- **What is being asked**
Check every line of the material below, and show those that contain "vector".

- **Data under study**
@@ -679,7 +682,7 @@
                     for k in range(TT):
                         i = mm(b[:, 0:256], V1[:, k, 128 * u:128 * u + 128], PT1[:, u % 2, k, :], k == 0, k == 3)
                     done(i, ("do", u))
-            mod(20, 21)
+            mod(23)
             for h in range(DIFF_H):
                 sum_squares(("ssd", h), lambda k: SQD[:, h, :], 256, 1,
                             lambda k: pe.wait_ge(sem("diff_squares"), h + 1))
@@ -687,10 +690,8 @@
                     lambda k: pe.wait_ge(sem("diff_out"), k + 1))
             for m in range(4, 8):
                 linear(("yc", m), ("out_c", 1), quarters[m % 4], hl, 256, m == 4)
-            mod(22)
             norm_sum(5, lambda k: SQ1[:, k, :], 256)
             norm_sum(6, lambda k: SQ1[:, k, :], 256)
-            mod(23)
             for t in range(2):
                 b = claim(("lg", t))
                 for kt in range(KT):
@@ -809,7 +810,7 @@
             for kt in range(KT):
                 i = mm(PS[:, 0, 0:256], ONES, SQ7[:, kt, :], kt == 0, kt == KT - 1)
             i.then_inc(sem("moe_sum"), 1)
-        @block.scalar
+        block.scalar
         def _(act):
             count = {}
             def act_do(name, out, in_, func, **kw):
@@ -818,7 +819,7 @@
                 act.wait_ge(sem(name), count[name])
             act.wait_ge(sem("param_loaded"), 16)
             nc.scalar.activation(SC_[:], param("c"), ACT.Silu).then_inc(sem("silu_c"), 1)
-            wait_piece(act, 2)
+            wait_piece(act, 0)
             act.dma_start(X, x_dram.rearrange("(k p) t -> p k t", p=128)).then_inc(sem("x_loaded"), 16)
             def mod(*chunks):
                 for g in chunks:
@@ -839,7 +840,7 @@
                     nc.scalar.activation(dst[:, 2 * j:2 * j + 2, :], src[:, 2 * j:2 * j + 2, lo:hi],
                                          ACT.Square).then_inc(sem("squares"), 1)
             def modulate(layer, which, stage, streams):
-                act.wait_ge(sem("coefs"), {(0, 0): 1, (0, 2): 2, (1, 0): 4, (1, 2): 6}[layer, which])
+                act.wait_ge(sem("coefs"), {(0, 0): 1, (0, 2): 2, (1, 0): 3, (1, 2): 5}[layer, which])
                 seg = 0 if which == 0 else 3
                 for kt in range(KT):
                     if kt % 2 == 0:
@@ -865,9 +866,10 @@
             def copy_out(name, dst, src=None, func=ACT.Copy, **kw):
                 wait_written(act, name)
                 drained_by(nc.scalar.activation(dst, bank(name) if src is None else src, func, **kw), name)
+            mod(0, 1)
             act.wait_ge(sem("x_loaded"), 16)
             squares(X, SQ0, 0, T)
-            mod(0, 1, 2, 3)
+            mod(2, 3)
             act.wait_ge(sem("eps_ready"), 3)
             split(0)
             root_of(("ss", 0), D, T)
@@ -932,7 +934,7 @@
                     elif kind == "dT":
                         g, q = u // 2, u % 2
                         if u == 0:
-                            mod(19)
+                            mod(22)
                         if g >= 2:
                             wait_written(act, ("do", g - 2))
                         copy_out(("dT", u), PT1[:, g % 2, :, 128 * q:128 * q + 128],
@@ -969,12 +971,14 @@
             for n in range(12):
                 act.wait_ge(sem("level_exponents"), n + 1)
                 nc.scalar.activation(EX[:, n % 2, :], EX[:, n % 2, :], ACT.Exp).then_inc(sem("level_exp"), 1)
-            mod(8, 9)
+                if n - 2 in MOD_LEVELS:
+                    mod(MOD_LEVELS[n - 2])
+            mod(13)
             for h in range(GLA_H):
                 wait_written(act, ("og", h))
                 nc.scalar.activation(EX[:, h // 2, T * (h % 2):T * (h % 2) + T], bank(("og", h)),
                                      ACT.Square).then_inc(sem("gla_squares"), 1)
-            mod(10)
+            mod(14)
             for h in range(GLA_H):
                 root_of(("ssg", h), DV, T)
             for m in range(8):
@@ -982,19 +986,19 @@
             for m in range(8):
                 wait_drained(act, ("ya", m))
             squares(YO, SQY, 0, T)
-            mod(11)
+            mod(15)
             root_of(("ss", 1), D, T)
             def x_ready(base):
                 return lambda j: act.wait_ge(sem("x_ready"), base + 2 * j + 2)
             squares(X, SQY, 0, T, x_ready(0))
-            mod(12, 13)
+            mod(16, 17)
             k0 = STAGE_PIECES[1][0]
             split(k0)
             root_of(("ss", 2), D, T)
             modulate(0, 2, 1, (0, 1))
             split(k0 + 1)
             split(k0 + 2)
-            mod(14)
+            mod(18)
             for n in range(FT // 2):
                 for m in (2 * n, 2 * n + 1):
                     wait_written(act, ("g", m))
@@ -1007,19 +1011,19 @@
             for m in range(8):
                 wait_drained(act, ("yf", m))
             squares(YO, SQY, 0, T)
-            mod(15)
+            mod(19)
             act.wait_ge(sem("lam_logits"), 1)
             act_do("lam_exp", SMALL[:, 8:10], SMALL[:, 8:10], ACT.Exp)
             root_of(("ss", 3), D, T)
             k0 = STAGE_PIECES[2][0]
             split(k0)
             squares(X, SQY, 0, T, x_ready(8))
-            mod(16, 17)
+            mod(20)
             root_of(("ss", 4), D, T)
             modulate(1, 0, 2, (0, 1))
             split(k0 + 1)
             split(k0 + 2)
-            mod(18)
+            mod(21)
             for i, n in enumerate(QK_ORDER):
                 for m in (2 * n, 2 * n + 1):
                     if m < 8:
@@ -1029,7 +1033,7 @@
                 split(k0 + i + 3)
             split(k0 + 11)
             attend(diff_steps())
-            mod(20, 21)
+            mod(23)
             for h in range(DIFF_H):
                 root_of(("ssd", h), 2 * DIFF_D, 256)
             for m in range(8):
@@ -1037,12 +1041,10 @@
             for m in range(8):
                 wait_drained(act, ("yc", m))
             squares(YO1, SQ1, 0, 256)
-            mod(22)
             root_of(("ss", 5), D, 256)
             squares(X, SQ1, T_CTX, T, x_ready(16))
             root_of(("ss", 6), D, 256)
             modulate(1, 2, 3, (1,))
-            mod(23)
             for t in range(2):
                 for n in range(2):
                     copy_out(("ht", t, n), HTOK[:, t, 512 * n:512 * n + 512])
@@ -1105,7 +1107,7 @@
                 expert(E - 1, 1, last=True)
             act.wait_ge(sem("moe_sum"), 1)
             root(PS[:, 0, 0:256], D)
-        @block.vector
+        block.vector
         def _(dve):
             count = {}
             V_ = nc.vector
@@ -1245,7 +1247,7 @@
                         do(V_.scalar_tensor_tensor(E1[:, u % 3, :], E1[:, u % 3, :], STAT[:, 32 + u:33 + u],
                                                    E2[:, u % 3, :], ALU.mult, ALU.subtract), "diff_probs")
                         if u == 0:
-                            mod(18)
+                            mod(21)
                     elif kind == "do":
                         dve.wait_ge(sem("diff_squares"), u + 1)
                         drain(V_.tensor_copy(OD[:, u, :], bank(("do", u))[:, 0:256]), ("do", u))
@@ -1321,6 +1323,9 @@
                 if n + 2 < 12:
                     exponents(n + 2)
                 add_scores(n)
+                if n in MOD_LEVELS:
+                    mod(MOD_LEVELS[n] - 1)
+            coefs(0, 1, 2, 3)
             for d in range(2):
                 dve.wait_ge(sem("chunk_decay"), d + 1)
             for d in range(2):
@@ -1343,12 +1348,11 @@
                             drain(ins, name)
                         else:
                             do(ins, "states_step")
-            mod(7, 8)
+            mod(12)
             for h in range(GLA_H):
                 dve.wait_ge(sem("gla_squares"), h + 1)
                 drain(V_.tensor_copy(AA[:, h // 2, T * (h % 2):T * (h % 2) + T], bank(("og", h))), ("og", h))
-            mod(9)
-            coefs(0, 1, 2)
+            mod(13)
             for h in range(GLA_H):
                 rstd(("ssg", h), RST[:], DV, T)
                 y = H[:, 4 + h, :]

- **Response to the task**
-        @block.vector
+        block.vector
             V_ = nc.vector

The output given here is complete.